- Problem to work on -
Match the string "partition" against each line below, and copy every line that matches.

::::::

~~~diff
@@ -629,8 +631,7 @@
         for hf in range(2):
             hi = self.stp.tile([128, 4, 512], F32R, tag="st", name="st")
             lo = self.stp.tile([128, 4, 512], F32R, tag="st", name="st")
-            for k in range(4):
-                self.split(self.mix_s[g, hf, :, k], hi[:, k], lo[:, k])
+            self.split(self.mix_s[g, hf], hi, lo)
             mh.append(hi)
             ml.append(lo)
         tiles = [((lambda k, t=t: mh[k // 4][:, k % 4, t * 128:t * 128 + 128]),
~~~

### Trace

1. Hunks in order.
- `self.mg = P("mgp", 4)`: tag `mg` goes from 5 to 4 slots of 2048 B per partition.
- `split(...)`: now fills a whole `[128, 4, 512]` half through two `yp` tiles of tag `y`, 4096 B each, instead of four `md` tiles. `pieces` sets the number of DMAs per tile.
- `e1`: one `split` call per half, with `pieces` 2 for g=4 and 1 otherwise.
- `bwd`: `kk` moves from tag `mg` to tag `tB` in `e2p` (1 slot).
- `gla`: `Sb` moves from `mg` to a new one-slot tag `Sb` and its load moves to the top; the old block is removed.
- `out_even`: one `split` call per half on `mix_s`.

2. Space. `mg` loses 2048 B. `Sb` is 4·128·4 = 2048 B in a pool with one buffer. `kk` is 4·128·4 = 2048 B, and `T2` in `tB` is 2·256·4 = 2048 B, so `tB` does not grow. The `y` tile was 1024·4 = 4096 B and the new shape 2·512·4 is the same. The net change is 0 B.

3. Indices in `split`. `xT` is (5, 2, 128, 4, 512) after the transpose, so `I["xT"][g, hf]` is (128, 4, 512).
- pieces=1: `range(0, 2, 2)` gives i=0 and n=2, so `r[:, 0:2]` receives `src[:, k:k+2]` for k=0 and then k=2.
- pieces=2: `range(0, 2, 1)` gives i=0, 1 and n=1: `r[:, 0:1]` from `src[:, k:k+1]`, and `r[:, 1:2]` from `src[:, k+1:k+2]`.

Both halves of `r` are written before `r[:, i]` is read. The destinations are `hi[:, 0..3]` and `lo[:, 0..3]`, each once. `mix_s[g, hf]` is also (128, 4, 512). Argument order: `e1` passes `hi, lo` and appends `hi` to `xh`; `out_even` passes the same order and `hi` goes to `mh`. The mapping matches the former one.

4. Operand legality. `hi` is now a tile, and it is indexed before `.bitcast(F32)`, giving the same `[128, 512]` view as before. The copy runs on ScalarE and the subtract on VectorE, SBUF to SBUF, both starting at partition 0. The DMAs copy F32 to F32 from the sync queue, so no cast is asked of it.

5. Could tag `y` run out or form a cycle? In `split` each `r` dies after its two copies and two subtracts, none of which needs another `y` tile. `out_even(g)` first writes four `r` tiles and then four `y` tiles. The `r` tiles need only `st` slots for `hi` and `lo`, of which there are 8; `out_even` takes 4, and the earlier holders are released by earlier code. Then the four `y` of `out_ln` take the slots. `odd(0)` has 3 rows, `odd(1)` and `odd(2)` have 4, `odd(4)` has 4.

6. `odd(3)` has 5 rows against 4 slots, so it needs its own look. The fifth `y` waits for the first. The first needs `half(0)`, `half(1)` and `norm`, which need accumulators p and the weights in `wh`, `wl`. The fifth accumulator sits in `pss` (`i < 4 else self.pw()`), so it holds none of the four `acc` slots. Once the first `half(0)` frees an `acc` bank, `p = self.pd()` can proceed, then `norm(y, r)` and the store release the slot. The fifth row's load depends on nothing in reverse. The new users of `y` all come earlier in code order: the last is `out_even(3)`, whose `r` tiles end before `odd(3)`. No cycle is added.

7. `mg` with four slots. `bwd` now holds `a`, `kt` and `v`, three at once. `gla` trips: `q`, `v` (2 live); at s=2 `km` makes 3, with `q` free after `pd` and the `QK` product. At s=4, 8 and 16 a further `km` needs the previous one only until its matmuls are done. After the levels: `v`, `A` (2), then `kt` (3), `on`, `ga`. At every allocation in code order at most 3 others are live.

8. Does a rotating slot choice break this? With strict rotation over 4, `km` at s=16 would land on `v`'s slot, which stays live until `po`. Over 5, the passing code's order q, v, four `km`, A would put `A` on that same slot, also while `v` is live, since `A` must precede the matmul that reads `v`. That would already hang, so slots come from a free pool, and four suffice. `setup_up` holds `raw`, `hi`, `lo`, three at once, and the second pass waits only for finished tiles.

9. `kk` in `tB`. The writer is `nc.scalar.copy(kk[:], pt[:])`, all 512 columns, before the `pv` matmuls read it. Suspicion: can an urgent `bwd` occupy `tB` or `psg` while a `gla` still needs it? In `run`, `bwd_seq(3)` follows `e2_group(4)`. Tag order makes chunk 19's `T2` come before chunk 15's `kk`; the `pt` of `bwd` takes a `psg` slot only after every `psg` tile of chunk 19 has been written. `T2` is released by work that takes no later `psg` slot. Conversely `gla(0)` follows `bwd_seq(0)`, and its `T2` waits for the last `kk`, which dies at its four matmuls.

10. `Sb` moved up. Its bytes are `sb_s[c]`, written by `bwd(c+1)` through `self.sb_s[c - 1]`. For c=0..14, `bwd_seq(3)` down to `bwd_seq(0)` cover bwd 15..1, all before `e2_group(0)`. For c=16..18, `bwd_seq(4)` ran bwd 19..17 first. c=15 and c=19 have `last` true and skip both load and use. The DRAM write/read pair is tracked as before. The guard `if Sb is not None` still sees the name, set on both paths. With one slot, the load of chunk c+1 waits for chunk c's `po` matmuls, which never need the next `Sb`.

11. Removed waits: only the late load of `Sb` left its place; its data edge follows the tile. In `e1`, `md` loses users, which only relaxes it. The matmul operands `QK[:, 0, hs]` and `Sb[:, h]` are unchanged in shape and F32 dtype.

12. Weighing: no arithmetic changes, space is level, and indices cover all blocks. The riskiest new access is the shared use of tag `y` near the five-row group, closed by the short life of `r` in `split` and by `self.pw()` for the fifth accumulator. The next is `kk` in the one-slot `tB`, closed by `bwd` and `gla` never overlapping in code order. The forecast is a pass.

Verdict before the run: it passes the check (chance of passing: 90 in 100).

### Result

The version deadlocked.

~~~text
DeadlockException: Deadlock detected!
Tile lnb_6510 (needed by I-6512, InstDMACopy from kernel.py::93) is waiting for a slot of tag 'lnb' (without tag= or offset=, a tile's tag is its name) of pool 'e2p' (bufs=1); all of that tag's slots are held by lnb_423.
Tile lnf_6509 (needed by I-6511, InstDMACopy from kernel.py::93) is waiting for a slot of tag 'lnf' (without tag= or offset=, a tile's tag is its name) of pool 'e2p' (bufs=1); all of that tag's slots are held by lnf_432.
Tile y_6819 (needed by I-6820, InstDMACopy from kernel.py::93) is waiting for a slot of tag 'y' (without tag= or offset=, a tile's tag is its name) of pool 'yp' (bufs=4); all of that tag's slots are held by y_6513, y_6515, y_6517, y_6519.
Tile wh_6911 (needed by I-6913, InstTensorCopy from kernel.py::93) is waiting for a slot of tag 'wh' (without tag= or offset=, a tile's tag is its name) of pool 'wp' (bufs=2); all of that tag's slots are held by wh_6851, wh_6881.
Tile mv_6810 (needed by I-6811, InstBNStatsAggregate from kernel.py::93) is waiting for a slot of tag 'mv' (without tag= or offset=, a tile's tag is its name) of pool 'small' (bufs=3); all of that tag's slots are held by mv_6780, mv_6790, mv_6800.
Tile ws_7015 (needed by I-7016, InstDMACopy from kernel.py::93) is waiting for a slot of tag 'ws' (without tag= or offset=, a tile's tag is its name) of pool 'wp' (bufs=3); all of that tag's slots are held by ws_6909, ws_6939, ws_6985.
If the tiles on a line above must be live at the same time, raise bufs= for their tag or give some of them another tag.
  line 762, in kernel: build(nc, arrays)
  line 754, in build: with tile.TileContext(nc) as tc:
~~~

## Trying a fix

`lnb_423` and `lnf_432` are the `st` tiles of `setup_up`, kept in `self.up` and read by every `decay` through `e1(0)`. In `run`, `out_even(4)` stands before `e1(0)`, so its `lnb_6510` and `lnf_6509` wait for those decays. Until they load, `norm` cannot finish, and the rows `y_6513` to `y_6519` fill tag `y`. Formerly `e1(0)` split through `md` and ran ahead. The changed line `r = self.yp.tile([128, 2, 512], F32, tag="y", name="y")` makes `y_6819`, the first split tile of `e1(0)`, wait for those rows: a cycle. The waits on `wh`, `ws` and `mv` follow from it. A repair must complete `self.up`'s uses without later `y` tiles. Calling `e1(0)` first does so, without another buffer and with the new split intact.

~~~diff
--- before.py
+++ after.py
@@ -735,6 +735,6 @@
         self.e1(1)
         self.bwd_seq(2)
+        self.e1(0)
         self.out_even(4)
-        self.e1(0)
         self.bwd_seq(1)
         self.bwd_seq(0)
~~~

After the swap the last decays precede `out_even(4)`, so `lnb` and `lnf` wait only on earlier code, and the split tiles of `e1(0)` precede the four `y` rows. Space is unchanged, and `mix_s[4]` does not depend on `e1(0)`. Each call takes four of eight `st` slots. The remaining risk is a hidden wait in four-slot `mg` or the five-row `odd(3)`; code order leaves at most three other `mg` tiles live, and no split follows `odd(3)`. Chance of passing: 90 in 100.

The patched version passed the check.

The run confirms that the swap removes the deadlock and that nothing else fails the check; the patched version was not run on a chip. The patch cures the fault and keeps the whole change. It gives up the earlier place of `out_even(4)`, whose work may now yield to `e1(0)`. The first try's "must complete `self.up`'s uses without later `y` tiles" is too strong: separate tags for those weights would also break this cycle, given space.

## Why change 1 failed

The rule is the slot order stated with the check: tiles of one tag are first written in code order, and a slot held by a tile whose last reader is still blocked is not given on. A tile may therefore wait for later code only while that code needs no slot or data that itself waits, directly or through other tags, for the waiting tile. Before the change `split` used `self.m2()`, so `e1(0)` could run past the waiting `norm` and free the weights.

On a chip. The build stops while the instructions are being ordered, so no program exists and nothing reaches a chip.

::::::

- Your response -
- `self.mg = P("mgp", 4)`: tag `mg` goes from 5 to 4 slots of 2048 B per partition.
4. Operand legality. `hi` is now a tile, and it is indexed before `.bitcast(F32)`, giving the same `[128, 512]` view as before. The copy runs on ScalarE and the subtract on VectorE, SBUF to SBUF, both starting at partition 0. The DMAs copy F32 to F32 from the sync queue, so no cast is asked of it.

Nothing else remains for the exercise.